**PROBLEM**. Each line of the data below that contains "than" must be copied.

**Collected data entries**.

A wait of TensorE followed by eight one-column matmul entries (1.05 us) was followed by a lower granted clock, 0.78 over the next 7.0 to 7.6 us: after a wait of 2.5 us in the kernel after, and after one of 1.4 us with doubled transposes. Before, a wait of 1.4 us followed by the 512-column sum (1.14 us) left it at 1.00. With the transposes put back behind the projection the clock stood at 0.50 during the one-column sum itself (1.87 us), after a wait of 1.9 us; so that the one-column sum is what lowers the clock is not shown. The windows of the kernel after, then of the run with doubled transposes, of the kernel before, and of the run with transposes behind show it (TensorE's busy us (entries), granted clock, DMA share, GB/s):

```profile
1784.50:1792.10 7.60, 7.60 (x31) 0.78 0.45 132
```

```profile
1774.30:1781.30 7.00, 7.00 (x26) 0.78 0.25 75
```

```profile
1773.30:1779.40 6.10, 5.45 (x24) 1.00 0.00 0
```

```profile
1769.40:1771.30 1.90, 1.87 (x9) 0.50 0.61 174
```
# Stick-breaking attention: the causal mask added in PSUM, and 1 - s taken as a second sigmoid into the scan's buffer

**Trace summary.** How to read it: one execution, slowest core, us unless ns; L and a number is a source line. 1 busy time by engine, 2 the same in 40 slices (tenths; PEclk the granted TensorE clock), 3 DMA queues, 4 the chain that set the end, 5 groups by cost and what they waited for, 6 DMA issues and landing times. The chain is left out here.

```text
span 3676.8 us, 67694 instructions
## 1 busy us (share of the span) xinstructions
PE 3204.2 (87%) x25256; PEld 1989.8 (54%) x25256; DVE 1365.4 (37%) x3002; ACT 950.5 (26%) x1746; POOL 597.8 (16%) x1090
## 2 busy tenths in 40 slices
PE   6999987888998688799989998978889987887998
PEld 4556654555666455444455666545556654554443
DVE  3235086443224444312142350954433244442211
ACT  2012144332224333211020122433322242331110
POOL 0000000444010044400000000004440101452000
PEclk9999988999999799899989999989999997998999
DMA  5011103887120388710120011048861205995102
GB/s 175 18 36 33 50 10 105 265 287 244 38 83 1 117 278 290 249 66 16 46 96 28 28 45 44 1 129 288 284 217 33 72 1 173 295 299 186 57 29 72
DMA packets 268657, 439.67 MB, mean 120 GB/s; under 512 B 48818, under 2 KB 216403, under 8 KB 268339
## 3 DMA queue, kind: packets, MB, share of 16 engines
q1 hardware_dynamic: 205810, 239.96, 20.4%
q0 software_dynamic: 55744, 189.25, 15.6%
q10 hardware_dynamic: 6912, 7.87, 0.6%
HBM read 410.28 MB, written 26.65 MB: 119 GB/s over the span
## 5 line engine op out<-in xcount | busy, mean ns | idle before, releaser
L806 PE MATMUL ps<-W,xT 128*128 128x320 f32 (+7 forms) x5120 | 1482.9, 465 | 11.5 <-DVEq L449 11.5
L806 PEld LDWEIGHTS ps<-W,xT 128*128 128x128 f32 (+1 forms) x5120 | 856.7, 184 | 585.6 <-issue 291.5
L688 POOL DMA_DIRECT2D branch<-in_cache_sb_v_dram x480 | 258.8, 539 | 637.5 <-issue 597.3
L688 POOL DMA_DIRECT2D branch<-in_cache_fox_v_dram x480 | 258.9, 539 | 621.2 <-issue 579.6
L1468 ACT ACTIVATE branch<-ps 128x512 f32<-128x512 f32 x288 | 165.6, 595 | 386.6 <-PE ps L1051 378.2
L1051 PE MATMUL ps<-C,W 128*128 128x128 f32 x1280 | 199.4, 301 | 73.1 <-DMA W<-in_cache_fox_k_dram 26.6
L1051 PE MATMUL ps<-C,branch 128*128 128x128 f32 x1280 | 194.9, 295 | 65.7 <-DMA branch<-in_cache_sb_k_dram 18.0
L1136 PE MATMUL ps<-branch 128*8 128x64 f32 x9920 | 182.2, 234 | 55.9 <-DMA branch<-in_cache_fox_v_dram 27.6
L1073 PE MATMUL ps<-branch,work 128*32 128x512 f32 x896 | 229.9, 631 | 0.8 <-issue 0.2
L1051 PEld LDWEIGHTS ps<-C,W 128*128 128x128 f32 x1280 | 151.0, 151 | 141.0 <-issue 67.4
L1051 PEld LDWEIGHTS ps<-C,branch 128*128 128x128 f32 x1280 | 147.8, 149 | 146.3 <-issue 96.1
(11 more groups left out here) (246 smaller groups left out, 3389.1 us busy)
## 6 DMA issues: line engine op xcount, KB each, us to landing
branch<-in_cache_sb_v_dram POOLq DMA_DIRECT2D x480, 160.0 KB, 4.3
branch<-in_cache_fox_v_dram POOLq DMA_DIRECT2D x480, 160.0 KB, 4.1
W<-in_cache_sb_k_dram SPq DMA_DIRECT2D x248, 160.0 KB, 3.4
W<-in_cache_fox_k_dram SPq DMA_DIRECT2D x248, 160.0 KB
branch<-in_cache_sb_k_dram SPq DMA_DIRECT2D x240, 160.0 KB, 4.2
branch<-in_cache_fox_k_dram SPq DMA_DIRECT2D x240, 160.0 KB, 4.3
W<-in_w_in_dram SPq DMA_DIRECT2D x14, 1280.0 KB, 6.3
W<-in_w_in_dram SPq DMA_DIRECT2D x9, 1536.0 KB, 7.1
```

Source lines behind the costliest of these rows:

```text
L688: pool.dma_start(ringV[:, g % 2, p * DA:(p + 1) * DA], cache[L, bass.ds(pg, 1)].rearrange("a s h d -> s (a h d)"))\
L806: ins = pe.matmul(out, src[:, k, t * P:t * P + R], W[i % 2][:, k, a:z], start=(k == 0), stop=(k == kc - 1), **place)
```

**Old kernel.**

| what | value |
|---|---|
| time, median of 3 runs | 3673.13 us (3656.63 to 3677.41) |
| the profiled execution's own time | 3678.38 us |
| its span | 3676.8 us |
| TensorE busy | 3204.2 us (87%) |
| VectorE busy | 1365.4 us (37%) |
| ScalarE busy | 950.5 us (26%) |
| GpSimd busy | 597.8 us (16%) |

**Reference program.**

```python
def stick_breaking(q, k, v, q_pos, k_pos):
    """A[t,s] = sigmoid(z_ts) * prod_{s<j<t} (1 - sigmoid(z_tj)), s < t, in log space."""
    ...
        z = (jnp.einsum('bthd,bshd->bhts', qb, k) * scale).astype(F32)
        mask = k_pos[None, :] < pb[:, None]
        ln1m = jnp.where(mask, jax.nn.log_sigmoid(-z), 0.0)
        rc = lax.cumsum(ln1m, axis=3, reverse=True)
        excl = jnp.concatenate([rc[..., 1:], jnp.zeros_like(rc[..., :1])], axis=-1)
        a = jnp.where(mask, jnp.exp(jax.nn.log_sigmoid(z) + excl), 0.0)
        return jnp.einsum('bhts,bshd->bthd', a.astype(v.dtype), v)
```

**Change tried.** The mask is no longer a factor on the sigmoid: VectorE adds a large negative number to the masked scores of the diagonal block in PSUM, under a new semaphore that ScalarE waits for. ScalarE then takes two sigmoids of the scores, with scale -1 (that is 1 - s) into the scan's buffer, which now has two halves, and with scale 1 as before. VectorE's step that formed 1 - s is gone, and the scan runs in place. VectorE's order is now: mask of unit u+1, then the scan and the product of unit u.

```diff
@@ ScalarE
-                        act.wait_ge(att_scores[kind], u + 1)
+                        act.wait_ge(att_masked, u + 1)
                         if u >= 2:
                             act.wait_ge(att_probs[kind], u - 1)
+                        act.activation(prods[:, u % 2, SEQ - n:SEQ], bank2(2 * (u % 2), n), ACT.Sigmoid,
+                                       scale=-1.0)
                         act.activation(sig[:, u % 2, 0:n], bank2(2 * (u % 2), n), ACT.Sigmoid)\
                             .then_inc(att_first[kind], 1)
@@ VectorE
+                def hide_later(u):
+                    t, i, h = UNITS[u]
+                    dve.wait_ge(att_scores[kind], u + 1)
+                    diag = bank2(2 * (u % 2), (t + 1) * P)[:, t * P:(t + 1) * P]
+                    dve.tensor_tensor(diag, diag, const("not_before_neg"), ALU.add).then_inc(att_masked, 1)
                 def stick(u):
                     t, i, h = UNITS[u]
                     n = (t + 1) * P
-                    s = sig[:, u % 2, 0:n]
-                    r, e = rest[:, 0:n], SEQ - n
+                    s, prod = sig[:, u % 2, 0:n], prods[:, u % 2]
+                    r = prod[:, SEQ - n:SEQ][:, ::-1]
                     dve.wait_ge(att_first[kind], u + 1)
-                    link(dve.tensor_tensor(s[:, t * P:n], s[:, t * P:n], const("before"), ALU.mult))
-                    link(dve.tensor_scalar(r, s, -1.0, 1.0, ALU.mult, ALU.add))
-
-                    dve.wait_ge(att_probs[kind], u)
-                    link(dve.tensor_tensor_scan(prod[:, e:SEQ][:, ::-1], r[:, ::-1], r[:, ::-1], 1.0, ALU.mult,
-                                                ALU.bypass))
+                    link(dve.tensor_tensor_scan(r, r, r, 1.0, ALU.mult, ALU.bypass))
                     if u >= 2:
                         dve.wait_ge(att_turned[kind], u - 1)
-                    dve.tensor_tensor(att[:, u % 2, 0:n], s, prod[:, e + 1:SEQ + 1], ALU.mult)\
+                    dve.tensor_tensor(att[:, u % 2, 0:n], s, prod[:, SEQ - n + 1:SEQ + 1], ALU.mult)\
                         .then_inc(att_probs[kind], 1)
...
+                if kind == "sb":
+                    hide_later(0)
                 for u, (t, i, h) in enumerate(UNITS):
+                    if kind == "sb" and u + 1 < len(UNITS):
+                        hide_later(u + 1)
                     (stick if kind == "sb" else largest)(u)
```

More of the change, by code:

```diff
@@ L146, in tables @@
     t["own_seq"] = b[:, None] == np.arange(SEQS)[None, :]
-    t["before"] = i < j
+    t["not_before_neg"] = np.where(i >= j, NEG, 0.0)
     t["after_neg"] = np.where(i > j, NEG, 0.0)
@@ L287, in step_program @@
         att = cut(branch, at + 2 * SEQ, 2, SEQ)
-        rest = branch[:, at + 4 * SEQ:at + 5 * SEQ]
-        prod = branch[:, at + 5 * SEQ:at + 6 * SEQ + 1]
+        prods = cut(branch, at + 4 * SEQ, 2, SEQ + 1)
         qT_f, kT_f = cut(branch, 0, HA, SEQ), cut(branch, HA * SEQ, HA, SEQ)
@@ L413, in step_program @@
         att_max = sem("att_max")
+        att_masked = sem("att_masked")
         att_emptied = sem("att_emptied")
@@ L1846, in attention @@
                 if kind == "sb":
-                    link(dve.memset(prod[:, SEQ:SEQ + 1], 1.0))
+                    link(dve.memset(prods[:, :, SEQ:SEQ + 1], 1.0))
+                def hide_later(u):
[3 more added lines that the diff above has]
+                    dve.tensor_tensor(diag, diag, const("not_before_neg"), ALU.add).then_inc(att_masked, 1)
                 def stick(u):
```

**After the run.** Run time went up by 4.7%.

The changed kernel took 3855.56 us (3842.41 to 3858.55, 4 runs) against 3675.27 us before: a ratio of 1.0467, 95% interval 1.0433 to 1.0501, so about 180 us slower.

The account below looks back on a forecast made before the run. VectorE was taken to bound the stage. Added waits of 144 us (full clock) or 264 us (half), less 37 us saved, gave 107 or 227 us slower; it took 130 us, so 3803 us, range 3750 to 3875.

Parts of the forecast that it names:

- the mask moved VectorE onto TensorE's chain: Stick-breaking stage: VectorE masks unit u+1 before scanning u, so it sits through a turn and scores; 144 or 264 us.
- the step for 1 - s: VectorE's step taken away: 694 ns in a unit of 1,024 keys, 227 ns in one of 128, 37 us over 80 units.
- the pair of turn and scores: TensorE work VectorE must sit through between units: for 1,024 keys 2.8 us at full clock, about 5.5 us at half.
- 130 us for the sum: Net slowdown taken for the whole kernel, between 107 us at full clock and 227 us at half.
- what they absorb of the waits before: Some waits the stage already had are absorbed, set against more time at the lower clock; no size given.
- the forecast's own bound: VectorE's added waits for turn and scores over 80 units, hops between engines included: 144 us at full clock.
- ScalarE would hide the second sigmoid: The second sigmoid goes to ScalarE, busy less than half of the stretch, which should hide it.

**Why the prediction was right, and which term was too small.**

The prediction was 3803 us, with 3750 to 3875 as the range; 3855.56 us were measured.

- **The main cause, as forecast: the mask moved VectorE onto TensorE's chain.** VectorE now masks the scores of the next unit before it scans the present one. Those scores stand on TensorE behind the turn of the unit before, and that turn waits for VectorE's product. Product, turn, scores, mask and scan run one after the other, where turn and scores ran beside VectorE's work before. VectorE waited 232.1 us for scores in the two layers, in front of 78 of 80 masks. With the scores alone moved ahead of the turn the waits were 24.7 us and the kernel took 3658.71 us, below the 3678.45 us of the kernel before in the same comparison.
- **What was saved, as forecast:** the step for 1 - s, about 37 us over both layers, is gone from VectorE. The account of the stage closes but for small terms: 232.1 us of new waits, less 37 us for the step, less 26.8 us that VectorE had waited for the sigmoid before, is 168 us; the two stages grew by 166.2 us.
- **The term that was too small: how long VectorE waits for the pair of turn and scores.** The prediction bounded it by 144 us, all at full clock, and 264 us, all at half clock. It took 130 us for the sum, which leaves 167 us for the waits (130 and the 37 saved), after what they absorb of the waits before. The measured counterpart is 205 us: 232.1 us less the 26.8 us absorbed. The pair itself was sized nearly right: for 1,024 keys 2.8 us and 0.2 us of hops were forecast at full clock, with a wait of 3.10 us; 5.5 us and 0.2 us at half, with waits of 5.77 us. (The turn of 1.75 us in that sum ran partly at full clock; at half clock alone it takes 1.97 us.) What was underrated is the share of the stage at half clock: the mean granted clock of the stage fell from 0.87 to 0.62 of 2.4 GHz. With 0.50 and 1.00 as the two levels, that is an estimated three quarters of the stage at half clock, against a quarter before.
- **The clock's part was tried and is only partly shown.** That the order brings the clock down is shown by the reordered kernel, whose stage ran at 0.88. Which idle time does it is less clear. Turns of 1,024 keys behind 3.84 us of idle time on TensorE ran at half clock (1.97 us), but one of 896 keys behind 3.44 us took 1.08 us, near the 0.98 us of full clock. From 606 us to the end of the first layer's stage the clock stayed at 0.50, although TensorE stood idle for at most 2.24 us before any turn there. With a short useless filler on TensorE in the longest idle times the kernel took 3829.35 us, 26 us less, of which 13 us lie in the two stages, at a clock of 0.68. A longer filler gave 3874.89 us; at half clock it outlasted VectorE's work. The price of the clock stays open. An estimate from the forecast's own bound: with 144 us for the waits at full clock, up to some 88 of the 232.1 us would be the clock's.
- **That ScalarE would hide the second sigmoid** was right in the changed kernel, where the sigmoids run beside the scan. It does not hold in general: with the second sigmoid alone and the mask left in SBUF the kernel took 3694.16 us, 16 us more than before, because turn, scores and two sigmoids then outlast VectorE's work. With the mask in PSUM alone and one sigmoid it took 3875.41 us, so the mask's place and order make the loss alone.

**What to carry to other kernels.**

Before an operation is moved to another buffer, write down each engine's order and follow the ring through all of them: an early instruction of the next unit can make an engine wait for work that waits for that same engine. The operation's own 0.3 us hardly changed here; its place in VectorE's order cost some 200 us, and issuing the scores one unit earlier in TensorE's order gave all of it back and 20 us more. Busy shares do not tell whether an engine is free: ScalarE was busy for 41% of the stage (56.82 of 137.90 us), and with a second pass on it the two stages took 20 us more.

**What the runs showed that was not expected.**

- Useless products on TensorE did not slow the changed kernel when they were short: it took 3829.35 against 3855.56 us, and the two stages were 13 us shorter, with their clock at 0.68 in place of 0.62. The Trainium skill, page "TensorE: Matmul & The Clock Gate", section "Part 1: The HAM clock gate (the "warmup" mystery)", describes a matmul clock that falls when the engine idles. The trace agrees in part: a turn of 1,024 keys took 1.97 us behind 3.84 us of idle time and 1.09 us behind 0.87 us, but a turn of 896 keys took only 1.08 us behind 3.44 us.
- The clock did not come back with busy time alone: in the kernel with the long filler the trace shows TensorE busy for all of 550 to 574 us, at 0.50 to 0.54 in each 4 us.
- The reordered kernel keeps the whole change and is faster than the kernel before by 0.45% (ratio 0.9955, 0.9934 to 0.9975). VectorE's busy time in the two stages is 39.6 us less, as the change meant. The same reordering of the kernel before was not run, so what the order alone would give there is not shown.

**WRITTEN SOLUTION**.
- ScalarE would hide the second sigmoid: The second sigmoid goes to ScalarE, busy less than half of the stretch, which should hide it.
- **That ScalarE would hide the second sigmoid** was right in the changed kernel, where the sigmoids run beside the scan. It does not hold in general: with the second sigmoid alone and the mask left in SBUF the kernel took 3694.16 us, 16 us more than before, because turn, scores and two sigmoids then outlast VectorE's work. With the mask in PSUM alone and one sigmoid it took 3875.41 us, so the mask's place and order make the loss alone.
- The reordered kernel keeps the whole change and is faster than the kernel before by 0.45% (ratio 0.9955, 0.9934 to 0.9975). VectorE's busy time in the two stages is 39.6 us less, as the change meant. The same reordering of the kernel before was not run, so what the order alone would give there is not shown.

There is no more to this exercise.